=== WHAT YOU NEED TO DO ===
Start at the line in the entries below that contains "key = jax.random.key(seed)", stop at the line that contains "fox_fg = 0.1", and output exactly the lines in that span, both ends included.

=== DATA EXTRACT ===
▶
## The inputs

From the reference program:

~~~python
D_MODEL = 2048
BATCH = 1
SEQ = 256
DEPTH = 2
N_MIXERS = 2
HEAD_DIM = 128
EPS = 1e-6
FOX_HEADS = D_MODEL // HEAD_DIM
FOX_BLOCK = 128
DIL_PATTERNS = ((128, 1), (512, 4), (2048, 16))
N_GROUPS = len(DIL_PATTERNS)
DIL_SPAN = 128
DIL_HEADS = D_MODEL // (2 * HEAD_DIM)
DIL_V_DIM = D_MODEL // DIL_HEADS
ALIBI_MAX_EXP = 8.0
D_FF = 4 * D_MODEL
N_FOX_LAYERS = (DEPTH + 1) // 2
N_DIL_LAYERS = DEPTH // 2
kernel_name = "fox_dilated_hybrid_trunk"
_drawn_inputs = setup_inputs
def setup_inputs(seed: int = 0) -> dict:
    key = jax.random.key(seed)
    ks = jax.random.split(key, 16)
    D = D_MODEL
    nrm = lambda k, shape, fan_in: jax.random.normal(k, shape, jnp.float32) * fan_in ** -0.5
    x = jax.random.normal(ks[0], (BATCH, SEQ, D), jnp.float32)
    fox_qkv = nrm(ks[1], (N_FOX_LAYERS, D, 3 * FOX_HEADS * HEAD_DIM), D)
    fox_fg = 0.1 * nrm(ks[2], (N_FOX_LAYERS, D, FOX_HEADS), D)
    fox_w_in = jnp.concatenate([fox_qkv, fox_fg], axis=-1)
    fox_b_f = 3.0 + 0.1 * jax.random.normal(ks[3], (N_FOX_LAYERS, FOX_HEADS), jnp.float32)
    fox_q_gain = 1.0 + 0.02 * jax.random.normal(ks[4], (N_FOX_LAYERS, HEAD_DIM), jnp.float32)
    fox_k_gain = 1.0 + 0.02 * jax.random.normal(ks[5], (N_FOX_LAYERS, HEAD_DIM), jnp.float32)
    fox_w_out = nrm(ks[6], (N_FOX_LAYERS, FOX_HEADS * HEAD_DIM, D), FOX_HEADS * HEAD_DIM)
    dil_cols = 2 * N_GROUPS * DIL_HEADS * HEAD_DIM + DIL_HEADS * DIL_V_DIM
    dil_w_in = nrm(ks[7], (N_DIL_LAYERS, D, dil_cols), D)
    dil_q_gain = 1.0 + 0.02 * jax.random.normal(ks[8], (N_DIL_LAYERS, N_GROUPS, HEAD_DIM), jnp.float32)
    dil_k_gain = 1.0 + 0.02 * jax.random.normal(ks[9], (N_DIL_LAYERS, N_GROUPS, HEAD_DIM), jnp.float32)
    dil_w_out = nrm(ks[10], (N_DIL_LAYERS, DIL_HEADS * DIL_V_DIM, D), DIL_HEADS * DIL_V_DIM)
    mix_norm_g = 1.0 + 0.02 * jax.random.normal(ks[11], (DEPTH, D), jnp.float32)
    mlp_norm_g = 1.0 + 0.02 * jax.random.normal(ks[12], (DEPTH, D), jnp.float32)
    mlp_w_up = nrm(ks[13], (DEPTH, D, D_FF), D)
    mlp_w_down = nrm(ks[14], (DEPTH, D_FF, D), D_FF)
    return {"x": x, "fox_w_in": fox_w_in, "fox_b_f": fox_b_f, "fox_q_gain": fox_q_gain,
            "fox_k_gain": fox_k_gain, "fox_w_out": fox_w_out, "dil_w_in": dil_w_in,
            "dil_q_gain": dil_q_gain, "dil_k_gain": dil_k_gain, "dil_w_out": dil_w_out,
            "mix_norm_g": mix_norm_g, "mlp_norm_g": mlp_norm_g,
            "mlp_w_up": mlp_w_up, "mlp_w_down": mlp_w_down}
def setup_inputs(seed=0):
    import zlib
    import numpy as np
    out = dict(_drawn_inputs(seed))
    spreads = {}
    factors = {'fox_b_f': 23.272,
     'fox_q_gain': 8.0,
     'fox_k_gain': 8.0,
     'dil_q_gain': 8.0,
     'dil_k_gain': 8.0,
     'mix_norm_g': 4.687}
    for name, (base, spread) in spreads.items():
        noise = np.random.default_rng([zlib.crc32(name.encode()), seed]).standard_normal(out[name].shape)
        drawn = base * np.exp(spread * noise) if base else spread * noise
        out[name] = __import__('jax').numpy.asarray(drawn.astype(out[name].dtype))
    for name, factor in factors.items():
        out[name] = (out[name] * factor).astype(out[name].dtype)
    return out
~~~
◀
=== ANSWER BOX ===
    key = jax.random.key(seed)
    ks = jax.random.split(key, 16)
    D = D_MODEL
    nrm = lambda k, shape, fan_in: jax.random.normal(k, shape, jnp.float32) * fan_in ** -0.5
    x = jax.random.normal(ks[0], (BATCH, SEQ, D), jnp.float32)
    fox_qkv = nrm(ks[1], (N_FOX_LAYERS, D, 3 * FOX_HEADS * HEAD_DIM), D)
    fox_fg = 0.1 * nrm(ks[2], (N_FOX_LAYERS, D, FOX_HEADS), D)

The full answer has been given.